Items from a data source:
((
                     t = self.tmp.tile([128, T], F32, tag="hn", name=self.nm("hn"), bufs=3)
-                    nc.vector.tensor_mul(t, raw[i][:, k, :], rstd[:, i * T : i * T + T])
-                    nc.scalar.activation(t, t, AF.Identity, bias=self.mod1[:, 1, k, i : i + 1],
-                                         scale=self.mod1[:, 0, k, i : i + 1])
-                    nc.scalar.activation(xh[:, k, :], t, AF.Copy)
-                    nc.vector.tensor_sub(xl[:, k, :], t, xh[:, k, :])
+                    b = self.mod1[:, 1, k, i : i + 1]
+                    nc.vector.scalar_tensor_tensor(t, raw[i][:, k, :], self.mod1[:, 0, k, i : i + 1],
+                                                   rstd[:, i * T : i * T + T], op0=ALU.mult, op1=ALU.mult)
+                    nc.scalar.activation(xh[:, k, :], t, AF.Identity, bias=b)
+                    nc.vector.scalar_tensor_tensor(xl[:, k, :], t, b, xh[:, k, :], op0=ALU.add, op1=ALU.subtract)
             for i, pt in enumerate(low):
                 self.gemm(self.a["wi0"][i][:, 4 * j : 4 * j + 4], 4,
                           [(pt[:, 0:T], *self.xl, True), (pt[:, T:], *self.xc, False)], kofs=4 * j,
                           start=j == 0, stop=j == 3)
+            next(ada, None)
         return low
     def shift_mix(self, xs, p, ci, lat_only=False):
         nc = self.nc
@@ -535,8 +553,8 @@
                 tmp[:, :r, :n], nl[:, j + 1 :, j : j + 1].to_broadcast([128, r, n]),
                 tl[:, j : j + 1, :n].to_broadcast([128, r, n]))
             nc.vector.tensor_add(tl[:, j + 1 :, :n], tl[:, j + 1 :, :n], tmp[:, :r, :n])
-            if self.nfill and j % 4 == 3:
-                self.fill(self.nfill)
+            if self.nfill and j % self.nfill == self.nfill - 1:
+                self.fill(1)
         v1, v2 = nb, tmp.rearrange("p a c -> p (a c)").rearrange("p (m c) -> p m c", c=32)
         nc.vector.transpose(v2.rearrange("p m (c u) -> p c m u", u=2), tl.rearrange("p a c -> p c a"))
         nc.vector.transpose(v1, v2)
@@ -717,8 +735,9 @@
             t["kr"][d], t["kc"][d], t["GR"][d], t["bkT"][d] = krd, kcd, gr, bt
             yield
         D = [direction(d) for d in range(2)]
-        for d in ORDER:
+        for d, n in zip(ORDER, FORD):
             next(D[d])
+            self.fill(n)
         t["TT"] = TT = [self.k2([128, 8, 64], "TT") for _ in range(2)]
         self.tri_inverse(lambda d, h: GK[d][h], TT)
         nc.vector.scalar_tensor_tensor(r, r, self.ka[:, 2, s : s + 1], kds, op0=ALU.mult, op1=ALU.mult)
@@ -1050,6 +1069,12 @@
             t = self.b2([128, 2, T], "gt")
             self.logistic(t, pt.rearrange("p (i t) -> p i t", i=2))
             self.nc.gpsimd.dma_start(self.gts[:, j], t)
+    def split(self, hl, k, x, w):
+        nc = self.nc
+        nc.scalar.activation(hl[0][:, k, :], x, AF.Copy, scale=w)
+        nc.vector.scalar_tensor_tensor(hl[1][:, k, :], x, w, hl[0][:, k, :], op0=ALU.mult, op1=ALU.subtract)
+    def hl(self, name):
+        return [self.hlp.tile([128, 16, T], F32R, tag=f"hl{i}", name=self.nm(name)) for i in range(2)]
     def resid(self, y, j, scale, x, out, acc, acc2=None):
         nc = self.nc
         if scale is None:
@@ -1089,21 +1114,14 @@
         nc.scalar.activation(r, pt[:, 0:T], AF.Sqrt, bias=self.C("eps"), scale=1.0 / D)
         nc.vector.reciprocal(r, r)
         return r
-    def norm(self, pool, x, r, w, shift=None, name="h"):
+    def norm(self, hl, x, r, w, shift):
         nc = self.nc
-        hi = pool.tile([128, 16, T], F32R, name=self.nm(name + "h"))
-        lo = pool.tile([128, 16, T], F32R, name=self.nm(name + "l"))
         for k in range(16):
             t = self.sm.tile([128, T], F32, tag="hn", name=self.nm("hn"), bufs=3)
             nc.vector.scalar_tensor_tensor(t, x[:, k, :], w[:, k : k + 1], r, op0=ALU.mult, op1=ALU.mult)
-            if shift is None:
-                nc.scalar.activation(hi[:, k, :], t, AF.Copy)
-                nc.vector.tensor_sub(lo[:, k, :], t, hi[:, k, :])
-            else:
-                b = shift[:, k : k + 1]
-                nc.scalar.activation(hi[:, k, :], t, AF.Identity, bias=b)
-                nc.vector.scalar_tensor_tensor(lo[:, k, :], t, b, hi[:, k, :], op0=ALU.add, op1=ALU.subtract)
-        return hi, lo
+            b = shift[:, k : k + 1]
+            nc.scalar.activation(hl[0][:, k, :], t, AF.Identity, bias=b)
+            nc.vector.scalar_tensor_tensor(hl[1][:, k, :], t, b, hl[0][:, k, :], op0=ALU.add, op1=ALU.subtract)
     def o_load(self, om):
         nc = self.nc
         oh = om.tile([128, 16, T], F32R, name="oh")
))
• Exercise prompt: Would you retype all of the data exactly as shown?

• Solution to the problem:
                     t = self.tmp.tile([128, T], F32, tag="hn", name=self.nm("hn"), bufs=3)
-                    nc.vector.tensor_mul(t, raw[i][:, k, :], rstd[:, i * T : i * T + T])
-                    nc.scalar.activation(t, t, AF.Identity, bias=self.mod1[:, 1, k, i : i + 1],
-                                         scale=self.mod1[:, 0, k, i : i + 1])
-                    nc.scalar.activation(xh[:, k, :], t, AF.Copy)
-                    nc.vector.tensor_sub(xl[:, k, :], t, xh[:, k, :])
+                    b = self.mod1[:, 1, k, i : i + 1]
+                    nc.vector.scalar_tensor_tensor(t, raw[i][:, k, :], self.mod1[:, 0, k, i : i + 1],
+                                                   rstd[:, i * T : i * T + T], op0=ALU.mult, op1=ALU.mult)
+                    nc.scalar.activation(xh[:, k, :], t, AF.Identity, bias=b)
+                    nc.vector.scalar_tensor_tensor(xl[:, k, :], t, b, xh[:, k, :], op0=ALU.add, op1=ALU.subtract)
             for i, pt in enumerate(low):
                 self.gemm(self.a["wi0"][i][:, 4 * j : 4 * j + 4], 4,
                           [(pt[:, 0:T], *self.xl, True), (pt[:, T:], *self.xc, False)], kofs=4 * j,
                           start=j == 0, stop=j == 3)
+            next(ada, None)
         return low
     def shift_mix(self, xs, p, ci, lat_only=False):
         nc = self.nc
@@ -535,8 +553,8 @@
                 tmp[:, :r, :n], nl[:, j + 1 :, j : j + 1].to_broadcast([128, r, n]),
                 tl[:, j : j + 1, :n].to_broadcast([128, r, n]))
             nc.vector.tensor_add(tl[:, j + 1 :, :n], tl[:, j + 1 :, :n], tmp[:, :r, :n])
-            if self.nfill and j % 4 == 3:
-                self.fill(self.nfill)
+            if self.nfill and j % self.nfill == self.nfill - 1:
+                self.fill(1)
         v1, v2 = nb, tmp.rearrange("p a c -> p (a c)").rearrange("p (m c) -> p m c", c=32)
         nc.vector.transpose(v2.rearrange("p m (c u) -> p c m u", u=2), tl.rearrange("p a c -> p c a"))
         nc.vector.transpose(v1, v2)
@@ -717,8 +735,9 @@
             t["kr"][d], t["kc"][d], t["GR"][d], t["bkT"][d] = krd, kcd, gr, bt
             yield
         D = [direction(d) for d in range(2)]
-        for d in ORDER:
+        for d, n in zip(ORDER, FORD):
             next(D[d])
+            self.fill(n)
         t["TT"] = TT = [self.k2([128, 8, 64], "TT") for _ in range(2)]
         self.tri_inverse(lambda d, h: GK[d][h], TT)
         nc.vector.scalar_tensor_tensor(r, r, self.ka[:, 2, s : s + 1], kds, op0=ALU.mult, op1=ALU.mult)
@@ -1050,6 +1069,12 @@
             t = self.b2([128, 2, T], "gt")
             self.logistic(t, pt.rearrange("p (i t) -> p i t", i=2))
             self.nc.gpsimd.dma_start(self.gts[:, j], t)
+    def split(self, hl, k, x, w):
+        nc = self.nc
+        nc.scalar.activation(hl[0][:, k, :], x, AF.Copy, scale=w)
+        nc.vector.scalar_tensor_tensor(hl[1][:, k, :], x, w, hl[0][:, k, :], op0=ALU.mult, op1=ALU.subtract)
+    def hl(self, name):
+        return [self.hlp.tile([128, 16, T], F32R, tag=f"hl{i}", name=self.nm(name)) for i in range(2)]
     def resid(self, y, j, scale, x, out, acc, acc2=None):
         nc = self.nc
         if scale is None:
@@ -1089,21 +1114,14 @@
         nc.scalar.activation(r, pt[:, 0:T], AF.Sqrt, bias=self.C("eps"), scale=1.0 / D)
         nc.vector.reciprocal(r, r)
         return r
-    def norm(self, pool, x, r, w, shift=None, name="h"):
+    def norm(self, hl, x, r, w, shift):
         nc = self.nc
-        hi = pool.tile([128, 16, T], F32R, name=self.nm(name + "h"))
-        lo = pool.tile([128, 16, T], F32R, name=self.nm(name + "l"))
         for k in range(16):
             t = self.sm.tile([128, T], F32, tag="hn", name=self.nm("hn"), bufs=3)
             nc.vector.scalar_tensor_tensor(t, x[:, k, :], w[:, k : k + 1], r, op0=ALU.mult, op1=ALU.mult)
-            if shift is None:
-                nc.scalar.activation(hi[:, k, :], t, AF.Copy)
-                nc.vector.tensor_sub(lo[:, k, :], t, hi[:, k, :])
-            else:
-                b = shift[:, k : k + 1]
-                nc.scalar.activation(hi[:, k, :], t, AF.Identity, bias=b)
-                nc.vector.scalar_tensor_tensor(lo[:, k, :], t, b, hi[:, k, :], op0=ALU.add, op1=ALU.subtract)
-        return hi, lo
+            b = shift[:, k : k + 1]
+            nc.scalar.activation(hl[0][:, k, :], t, AF.Identity, bias=b)
+            nc.vector.scalar_tensor_tensor(hl[1][:, k, :], t, b, hl[0][:, k, :], op0=ALU.add, op1=ALU.subtract)
     def o_load(self, om):
         nc = self.nc
         oh = om.tile([128, 16, T], F32R, name="oh")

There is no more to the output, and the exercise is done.